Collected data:
-- Opening Marker --
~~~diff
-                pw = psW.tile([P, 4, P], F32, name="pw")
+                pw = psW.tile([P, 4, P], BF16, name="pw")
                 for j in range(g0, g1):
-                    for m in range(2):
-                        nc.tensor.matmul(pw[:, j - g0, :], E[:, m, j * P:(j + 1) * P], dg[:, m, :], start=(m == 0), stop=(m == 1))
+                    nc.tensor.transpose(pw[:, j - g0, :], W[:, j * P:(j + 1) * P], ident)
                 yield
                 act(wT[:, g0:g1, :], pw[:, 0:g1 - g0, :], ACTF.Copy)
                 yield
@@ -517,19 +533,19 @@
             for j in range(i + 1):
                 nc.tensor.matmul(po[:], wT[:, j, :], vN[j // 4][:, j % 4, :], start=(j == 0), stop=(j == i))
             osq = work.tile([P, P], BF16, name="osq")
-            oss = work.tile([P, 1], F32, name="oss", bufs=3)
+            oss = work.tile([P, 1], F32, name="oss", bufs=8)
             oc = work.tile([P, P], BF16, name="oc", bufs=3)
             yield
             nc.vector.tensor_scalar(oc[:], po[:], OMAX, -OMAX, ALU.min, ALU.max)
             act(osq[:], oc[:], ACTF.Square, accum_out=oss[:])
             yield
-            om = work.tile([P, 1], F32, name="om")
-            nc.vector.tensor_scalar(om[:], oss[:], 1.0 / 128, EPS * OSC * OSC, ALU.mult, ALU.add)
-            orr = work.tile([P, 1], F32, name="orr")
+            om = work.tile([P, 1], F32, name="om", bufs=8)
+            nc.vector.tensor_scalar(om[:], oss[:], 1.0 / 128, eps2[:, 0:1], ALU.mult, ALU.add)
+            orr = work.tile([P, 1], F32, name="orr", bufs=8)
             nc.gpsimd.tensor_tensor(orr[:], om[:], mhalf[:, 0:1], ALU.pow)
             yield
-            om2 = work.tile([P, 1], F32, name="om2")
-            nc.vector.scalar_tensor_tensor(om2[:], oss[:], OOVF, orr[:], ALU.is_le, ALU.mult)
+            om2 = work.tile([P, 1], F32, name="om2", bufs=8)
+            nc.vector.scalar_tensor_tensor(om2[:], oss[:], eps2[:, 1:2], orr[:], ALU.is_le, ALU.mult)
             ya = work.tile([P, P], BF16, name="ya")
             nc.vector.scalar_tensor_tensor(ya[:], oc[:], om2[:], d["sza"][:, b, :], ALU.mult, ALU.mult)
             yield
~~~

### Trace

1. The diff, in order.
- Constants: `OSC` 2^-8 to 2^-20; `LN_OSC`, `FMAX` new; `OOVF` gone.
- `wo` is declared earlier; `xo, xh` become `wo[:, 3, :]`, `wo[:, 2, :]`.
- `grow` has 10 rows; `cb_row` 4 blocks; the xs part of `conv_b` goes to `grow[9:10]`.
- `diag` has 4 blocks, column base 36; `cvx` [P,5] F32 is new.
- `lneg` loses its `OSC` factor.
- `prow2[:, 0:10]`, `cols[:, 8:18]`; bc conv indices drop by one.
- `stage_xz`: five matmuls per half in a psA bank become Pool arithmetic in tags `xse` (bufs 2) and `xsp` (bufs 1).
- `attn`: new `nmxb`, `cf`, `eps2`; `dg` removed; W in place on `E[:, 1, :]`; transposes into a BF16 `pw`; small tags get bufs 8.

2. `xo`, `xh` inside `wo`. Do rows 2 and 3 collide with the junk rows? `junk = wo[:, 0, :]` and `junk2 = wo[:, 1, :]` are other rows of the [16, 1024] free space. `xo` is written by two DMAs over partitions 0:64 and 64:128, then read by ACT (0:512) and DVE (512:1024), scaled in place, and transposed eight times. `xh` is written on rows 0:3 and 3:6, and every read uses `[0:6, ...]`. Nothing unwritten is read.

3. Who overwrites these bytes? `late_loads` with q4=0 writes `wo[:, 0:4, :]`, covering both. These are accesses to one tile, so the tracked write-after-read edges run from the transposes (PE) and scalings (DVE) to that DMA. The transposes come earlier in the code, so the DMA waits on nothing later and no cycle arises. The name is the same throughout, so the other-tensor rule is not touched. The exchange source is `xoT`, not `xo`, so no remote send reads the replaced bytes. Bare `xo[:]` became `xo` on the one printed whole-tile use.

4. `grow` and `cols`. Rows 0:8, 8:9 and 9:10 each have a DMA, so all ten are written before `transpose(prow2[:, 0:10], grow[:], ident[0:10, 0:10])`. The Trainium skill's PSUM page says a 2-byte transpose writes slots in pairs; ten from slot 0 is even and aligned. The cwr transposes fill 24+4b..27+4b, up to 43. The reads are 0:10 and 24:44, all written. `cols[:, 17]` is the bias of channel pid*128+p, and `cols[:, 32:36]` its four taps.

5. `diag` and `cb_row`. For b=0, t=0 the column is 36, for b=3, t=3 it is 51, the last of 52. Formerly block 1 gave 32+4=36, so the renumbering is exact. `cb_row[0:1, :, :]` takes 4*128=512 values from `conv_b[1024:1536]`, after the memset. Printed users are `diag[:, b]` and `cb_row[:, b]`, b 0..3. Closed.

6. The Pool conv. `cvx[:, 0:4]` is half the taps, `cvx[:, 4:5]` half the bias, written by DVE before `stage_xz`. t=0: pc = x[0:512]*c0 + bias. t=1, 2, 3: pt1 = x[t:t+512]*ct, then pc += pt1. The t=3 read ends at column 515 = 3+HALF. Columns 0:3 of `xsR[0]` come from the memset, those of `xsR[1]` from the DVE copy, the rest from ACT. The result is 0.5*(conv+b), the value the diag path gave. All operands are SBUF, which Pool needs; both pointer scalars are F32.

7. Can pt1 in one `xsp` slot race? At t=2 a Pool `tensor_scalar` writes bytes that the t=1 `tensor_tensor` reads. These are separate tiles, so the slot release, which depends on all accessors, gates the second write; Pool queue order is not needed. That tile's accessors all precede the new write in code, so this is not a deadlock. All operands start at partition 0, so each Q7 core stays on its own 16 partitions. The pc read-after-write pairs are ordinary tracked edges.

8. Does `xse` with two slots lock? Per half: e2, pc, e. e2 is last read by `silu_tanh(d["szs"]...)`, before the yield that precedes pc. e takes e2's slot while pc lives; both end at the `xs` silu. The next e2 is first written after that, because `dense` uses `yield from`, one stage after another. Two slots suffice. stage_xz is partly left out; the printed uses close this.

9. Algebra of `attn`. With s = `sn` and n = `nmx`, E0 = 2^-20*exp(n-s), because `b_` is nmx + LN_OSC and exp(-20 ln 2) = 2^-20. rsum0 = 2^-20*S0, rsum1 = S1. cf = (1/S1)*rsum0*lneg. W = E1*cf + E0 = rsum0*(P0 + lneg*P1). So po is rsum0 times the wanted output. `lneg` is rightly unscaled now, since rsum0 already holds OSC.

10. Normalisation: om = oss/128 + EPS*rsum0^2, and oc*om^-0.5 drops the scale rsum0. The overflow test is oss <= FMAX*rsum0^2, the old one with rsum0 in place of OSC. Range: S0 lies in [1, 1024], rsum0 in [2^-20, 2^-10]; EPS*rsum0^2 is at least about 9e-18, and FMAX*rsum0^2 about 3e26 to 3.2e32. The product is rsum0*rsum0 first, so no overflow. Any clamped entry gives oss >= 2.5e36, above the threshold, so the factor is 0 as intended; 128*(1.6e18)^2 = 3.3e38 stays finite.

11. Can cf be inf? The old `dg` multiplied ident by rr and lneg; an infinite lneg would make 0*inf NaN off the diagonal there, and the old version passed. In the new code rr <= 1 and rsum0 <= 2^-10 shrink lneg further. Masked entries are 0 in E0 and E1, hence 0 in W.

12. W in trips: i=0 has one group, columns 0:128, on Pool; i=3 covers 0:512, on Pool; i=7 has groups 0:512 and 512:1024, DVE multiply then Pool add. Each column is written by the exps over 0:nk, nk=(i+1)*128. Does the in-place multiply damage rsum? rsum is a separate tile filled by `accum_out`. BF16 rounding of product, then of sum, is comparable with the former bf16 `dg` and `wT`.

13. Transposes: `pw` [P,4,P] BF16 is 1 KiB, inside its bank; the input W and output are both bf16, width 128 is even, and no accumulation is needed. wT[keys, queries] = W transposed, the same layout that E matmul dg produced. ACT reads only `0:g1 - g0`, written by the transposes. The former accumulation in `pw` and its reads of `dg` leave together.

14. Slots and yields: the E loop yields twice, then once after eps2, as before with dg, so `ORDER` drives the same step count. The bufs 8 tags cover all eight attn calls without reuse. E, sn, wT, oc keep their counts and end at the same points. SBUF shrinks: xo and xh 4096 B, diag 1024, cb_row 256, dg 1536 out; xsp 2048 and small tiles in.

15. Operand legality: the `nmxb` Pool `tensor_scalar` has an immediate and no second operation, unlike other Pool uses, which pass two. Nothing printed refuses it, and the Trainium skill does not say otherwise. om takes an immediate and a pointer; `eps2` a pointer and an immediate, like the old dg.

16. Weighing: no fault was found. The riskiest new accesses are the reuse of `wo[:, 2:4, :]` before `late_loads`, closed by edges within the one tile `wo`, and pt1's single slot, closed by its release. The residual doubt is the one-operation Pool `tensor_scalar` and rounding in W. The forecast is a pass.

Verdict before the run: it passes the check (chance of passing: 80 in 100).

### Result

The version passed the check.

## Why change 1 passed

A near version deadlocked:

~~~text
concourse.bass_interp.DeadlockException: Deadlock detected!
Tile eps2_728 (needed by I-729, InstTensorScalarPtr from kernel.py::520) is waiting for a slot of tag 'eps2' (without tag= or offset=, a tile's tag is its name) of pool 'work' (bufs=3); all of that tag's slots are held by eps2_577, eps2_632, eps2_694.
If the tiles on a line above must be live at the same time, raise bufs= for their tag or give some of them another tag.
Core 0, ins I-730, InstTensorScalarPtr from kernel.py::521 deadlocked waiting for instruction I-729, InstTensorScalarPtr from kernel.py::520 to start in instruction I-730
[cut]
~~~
-- Closing Marker --
» **Activity**
Begin at the line that has "five matmuls per" in the entries above; stop after the line that has "3. Who overwrites". Transcribe exactly those lines and no others.

» **The completed task**
- `stage_xz`: five matmuls per half in a psA bank become Pool arithmetic in tags `xse` (bufs 2) and `xsp` (bufs 1).
- `attn`: new `nmxb`, `cf`, `eps2`; `dg` removed; W in place on `E[:, 1, :]`; transposes into a BF16 `pw`; small tags get bufs 8.

2. `xo`, `xh` inside `wo`. Do rows 2 and 3 collide with the junk rows? `junk = wo[:, 0, :]` and `junk2 = wo[:, 1, :]` are other rows of the [16, 1024] free space. `xo` is written by two DMAs over partitions 0:64 and 64:128, then read by ACT (0:512) and DVE (512:1024), scaled in place, and transposed eight times. `xh` is written on rows 0:3 and 3:6, and every read uses `[0:6, ...]`. Nothing unwritten is read.

3. Who overwrites these bytes? `late_loads` with q4=0 writes `wo[:, 0:4, :]`, covering both. These are accesses to one tile, so the tracked write-after-read edges run from the transposes (PE) and scalings (DVE) to that DMA. The transposes come earlier in the code, so the DMA waits on nothing later and no cycle arises. The name is the same throughout, so the other-tensor rule is not touched. The exchange source is `xoT`, not `xo`, so no remote send reads the replaced bytes. Bare `xo[:]` became `xo` on the one printed whole-tile use.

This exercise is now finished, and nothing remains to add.